┌──

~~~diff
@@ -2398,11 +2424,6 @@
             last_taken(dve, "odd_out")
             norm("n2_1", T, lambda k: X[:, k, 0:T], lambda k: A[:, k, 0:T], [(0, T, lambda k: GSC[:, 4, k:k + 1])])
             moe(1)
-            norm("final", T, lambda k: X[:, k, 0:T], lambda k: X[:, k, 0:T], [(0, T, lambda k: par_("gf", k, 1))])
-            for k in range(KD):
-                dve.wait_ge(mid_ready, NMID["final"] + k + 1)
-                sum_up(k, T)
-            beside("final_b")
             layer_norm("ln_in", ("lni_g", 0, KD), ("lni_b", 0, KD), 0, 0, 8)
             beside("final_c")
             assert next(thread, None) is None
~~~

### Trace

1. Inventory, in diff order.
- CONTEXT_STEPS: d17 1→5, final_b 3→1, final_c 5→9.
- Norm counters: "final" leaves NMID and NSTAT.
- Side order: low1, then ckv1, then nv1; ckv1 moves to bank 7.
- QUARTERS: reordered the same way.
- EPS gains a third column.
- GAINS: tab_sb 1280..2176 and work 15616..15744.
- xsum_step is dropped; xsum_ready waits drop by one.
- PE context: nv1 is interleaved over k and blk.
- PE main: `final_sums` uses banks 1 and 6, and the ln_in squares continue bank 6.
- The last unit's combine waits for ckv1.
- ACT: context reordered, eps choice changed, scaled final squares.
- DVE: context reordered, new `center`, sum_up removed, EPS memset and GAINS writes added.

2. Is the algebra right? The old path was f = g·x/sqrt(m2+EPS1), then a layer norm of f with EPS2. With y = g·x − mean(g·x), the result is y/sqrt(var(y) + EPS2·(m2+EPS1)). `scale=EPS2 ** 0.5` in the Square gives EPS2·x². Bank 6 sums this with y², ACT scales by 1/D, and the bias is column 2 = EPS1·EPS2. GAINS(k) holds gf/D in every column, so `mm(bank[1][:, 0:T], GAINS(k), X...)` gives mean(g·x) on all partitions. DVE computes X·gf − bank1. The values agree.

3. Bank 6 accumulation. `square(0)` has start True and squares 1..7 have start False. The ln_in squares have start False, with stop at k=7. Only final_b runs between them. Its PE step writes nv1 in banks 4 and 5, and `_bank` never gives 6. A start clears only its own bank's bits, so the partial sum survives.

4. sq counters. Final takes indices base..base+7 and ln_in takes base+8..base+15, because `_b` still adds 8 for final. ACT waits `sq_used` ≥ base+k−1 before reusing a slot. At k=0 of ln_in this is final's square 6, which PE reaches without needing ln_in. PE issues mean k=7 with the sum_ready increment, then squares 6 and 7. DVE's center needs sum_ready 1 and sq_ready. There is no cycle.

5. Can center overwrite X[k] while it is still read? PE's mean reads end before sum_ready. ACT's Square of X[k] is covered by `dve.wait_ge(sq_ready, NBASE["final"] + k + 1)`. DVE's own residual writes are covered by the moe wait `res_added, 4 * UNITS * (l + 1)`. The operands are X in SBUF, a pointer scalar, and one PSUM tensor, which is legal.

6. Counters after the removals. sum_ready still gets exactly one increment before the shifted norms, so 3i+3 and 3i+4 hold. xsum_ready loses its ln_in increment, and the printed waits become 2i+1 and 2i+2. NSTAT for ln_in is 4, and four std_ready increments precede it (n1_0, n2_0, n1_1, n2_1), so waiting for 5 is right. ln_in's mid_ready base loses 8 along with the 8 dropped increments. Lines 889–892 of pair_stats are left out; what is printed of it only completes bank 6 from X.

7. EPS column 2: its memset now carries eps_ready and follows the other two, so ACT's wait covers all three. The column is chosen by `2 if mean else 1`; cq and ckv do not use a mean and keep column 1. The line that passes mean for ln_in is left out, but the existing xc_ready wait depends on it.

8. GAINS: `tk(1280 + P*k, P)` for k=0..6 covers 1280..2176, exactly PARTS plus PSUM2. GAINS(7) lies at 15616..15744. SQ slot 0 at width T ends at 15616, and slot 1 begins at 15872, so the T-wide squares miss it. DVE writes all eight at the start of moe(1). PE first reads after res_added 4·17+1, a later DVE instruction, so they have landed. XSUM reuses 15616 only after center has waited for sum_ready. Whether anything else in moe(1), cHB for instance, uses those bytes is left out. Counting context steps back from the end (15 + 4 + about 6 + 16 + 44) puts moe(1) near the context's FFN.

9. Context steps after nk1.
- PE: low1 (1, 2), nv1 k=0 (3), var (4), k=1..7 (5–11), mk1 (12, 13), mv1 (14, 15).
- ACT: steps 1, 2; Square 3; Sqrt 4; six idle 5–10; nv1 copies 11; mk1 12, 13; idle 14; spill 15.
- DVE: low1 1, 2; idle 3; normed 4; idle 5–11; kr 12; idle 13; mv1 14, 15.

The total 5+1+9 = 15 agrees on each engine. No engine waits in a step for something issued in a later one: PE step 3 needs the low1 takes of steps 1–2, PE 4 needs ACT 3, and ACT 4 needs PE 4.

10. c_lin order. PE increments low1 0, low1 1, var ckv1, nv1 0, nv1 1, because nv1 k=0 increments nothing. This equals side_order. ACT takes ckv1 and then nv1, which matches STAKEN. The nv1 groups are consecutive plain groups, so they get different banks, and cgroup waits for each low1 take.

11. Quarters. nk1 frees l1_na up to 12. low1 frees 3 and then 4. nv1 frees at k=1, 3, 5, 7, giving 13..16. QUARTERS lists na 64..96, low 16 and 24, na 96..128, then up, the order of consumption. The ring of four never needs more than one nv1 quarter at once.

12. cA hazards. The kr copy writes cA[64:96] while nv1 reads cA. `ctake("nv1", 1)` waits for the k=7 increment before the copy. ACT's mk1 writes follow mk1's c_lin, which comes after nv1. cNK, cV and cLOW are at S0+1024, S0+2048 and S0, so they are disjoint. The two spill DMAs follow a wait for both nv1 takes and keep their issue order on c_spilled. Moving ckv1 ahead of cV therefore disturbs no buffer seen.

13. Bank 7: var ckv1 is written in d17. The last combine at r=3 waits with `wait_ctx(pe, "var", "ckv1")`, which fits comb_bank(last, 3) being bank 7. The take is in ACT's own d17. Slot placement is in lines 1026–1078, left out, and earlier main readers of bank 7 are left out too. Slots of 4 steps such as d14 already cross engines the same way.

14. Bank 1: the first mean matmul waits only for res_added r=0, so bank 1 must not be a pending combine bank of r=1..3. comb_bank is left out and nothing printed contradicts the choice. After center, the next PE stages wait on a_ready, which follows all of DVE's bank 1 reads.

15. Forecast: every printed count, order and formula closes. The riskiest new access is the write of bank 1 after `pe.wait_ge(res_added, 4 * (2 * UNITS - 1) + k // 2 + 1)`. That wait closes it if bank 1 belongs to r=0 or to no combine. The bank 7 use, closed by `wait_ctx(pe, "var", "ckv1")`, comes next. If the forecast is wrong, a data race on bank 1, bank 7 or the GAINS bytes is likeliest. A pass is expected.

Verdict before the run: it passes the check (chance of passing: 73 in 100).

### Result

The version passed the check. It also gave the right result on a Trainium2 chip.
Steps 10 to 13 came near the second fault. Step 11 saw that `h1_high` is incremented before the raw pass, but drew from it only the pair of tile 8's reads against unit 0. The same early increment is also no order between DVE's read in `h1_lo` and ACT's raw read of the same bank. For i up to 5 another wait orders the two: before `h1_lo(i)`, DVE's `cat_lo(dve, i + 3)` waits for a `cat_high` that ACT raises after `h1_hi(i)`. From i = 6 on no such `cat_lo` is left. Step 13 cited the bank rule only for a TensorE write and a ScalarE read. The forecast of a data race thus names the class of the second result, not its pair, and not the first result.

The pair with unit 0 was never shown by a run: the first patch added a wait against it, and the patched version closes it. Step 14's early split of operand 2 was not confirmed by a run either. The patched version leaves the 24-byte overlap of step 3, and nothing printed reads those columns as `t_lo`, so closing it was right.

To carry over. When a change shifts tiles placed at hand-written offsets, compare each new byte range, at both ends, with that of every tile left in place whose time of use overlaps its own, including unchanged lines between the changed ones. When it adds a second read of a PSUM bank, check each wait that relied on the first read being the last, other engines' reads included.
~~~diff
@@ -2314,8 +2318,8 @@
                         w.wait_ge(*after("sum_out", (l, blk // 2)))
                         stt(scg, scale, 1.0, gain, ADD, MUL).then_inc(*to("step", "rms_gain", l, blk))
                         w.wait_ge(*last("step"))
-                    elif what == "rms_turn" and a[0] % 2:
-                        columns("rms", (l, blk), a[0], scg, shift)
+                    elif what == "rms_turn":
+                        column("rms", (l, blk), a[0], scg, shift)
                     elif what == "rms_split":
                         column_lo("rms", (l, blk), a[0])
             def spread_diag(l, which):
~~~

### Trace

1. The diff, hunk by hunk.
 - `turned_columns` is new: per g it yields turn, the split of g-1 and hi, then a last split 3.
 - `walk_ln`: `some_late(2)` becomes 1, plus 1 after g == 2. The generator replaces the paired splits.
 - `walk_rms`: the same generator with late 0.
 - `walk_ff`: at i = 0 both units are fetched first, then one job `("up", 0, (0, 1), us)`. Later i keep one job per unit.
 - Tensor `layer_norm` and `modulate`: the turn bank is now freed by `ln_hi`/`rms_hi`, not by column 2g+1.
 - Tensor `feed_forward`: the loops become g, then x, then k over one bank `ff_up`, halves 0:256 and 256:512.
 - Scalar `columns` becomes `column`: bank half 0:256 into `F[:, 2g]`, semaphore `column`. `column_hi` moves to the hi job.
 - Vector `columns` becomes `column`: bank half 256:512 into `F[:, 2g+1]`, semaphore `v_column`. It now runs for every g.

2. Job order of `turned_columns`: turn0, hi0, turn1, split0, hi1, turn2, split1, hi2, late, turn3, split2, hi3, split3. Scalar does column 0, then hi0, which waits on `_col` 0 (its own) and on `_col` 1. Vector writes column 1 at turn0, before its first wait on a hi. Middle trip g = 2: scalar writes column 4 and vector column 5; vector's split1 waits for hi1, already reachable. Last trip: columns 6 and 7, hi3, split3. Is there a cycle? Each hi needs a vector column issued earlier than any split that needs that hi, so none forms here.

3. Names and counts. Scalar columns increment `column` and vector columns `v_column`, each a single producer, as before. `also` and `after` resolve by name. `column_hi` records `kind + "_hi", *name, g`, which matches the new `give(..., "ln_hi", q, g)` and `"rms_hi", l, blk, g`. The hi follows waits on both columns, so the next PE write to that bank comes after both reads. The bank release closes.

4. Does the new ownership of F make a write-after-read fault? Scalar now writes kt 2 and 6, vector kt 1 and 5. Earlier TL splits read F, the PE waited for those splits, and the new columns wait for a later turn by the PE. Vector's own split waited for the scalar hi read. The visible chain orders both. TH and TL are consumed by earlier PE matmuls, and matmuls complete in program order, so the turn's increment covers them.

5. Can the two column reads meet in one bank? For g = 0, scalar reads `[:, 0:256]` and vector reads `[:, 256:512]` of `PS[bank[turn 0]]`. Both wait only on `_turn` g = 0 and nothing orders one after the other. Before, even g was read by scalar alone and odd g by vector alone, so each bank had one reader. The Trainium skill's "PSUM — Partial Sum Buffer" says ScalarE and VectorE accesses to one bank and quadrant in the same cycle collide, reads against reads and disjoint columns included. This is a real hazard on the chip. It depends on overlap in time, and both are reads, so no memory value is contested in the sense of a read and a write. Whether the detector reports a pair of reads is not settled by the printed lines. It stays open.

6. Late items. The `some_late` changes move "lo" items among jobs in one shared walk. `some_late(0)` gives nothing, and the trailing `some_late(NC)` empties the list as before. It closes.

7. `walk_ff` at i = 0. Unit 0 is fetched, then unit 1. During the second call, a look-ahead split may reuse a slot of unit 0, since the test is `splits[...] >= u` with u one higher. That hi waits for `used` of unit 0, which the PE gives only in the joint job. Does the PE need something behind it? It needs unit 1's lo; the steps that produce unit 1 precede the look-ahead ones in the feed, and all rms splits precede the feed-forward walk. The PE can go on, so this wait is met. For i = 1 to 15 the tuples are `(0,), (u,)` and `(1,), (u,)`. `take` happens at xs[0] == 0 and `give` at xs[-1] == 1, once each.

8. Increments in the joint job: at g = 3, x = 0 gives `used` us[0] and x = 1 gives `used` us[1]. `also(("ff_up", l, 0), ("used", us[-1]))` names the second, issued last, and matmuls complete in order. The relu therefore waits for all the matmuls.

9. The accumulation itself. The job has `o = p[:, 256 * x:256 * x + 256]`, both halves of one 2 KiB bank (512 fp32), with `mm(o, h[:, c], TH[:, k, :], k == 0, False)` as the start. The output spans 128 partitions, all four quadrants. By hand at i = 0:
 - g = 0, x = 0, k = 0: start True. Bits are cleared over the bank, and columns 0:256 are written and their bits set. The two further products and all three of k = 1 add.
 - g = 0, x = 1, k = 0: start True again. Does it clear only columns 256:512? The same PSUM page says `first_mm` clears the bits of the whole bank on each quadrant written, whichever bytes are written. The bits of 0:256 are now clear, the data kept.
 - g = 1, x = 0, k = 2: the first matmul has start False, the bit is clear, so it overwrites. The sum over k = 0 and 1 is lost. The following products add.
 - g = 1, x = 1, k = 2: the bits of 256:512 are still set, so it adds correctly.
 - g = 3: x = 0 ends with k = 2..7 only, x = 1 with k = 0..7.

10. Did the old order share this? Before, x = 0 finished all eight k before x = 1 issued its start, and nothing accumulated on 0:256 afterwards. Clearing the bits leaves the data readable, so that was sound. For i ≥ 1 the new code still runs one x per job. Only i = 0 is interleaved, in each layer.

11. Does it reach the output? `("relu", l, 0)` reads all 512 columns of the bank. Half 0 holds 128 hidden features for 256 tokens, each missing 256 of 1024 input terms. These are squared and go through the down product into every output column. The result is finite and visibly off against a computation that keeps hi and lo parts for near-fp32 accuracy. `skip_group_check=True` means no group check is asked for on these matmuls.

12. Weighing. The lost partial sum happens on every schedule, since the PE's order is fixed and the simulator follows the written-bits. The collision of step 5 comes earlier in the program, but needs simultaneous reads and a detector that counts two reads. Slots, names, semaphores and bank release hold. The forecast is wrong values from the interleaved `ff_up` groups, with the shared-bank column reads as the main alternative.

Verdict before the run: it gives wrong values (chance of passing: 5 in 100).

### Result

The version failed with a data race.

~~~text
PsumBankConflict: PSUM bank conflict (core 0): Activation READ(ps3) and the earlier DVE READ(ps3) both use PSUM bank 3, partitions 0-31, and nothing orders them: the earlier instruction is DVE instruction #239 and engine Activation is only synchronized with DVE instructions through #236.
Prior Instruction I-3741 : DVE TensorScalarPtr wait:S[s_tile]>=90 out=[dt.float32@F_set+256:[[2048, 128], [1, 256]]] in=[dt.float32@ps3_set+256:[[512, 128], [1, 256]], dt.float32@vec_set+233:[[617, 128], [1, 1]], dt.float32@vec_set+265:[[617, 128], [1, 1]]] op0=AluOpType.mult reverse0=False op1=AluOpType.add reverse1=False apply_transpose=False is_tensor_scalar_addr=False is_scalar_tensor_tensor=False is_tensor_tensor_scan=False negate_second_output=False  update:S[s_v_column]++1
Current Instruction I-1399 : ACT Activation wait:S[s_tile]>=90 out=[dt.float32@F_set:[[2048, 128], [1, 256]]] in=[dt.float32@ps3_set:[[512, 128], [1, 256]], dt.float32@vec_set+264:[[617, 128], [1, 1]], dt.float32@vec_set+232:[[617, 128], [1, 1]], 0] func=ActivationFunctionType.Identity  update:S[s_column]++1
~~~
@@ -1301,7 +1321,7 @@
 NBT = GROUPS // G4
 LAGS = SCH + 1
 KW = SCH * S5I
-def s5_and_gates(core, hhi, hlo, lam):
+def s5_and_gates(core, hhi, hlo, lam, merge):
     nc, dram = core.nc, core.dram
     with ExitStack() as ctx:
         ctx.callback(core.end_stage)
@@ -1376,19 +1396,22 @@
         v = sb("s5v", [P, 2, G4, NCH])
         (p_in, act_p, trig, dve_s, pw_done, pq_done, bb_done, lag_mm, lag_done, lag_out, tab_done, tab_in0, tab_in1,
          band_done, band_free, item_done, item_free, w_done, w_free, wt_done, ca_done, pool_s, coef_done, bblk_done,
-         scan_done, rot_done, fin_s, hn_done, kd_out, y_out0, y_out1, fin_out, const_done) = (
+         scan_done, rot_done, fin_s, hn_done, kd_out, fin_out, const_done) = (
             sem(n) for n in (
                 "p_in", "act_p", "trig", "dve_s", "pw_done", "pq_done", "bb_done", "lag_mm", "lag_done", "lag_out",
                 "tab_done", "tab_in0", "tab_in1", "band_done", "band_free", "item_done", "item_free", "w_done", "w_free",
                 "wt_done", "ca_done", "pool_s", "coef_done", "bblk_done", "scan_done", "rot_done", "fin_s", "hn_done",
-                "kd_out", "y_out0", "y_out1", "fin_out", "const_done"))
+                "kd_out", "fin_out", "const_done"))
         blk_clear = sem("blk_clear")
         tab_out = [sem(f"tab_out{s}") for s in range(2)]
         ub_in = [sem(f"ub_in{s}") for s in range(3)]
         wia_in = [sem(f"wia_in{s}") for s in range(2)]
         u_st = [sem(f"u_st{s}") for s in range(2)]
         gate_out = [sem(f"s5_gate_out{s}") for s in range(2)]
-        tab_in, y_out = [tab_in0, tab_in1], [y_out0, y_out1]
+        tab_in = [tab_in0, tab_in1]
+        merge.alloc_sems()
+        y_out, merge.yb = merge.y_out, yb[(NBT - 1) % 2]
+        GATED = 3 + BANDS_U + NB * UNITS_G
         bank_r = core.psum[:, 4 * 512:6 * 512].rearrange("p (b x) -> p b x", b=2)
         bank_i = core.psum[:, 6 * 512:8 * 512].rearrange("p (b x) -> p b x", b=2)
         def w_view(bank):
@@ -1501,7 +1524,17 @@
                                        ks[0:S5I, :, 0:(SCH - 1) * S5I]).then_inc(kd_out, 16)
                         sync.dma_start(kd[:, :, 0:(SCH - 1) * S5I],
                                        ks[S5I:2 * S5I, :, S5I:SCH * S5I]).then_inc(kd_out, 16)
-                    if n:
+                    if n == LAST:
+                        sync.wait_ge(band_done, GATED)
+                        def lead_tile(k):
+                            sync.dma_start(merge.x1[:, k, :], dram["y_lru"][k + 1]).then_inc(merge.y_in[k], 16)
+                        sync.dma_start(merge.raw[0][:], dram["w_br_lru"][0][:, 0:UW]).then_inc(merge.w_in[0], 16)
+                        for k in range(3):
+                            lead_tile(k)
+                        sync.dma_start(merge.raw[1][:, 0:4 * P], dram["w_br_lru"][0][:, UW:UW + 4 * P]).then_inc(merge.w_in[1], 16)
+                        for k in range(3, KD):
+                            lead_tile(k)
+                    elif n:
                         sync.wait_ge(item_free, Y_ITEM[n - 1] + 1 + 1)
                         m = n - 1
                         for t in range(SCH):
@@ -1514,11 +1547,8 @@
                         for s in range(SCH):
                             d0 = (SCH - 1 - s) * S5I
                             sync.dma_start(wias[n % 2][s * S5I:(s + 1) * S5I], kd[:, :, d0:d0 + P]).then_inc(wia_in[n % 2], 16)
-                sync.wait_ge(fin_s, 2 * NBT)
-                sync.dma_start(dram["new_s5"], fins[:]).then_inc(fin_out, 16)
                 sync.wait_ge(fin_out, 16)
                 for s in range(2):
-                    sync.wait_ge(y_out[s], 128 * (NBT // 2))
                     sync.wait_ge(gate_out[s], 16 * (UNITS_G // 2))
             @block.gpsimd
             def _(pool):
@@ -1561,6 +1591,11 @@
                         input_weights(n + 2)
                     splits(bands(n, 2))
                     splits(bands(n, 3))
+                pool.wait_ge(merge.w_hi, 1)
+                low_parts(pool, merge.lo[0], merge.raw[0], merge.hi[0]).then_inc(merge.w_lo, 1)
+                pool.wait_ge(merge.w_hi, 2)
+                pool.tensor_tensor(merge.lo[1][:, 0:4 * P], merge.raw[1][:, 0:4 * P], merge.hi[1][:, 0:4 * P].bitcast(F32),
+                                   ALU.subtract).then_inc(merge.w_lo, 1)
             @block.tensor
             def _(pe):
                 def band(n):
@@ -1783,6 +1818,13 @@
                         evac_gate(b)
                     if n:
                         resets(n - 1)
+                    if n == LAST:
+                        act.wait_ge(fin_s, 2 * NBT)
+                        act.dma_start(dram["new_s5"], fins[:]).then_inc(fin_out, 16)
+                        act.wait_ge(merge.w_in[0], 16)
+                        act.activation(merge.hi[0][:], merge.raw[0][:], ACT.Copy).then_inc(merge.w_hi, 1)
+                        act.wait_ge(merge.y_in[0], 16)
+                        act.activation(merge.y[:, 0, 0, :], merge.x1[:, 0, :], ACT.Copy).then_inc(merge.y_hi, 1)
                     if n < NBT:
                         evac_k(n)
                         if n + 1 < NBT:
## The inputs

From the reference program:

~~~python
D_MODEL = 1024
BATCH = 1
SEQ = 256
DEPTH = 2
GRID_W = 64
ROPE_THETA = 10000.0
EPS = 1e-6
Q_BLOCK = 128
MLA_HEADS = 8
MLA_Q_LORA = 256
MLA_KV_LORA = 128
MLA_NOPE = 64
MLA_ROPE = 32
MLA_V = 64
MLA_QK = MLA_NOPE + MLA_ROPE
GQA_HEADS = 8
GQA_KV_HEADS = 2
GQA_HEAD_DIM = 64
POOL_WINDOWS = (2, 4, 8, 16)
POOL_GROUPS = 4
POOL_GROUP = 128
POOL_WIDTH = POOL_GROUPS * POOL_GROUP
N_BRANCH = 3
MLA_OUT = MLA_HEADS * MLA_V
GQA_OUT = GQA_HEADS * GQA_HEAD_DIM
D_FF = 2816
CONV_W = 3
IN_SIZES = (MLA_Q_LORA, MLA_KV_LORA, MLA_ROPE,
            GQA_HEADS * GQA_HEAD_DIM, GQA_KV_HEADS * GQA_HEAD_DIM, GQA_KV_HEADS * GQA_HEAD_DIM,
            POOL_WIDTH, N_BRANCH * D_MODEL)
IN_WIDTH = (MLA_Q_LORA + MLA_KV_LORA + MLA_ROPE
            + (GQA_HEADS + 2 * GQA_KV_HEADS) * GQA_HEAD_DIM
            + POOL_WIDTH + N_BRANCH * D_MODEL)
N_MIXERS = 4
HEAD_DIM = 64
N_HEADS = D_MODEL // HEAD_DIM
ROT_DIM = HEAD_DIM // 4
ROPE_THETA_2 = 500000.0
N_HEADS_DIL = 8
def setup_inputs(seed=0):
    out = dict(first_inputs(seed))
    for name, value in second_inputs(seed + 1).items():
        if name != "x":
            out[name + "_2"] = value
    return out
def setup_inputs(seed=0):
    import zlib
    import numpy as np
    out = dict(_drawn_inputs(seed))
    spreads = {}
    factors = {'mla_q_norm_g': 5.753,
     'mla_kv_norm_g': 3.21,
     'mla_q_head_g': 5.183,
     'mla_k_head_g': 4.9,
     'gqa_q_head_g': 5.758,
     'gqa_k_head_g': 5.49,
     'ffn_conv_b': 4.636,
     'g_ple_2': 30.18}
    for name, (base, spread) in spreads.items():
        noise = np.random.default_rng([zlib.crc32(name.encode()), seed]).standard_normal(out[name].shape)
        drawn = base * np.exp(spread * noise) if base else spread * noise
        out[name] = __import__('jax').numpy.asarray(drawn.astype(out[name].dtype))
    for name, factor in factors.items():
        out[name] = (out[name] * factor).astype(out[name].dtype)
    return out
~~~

└──

Instructions for the task: For the lines above, output exactly those from the line containing "8. Increments in" through the line containing "- g = 1, x = 0, k", and skip the others.

Solution for this problem:
8. Increments in the joint job: at g = 3, x = 0 gives `used` us[0] and x = 1 gives `used` us[1]. `also(("ff_up", l, 0), ("used", us[-1]))` names the second, issued last, and matmuls complete in order. The relu therefore waits for all the matmuls.

9. The accumulation itself. The job has `o = p[:, 256 * x:256 * x + 256]`, both halves of one 2 KiB bank (512 fp32), with `mm(o, h[:, c], TH[:, k, :], k == 0, False)` as the start. The output spans 128 partitions, all four quadrants. By hand at i = 0:
 - g = 0, x = 0, k = 0: start True. Bits are cleared over the bank, and columns 0:256 are written and their bits set. The two further products and all three of k = 1 add.
 - g = 0, x = 1, k = 0: start True again. Does it clear only columns 256:512? The same PSUM page says `first_mm` clears the bits of the whole bank on each quadrant written, whichever bytes are written. The bits of 0:256 are now clear, the data kept.
 - g = 1, x = 0, k = 2: the first matmul has start False, the bit is clear, so it overwrites. The sum over k = 0 and 1 is lost. The following products add.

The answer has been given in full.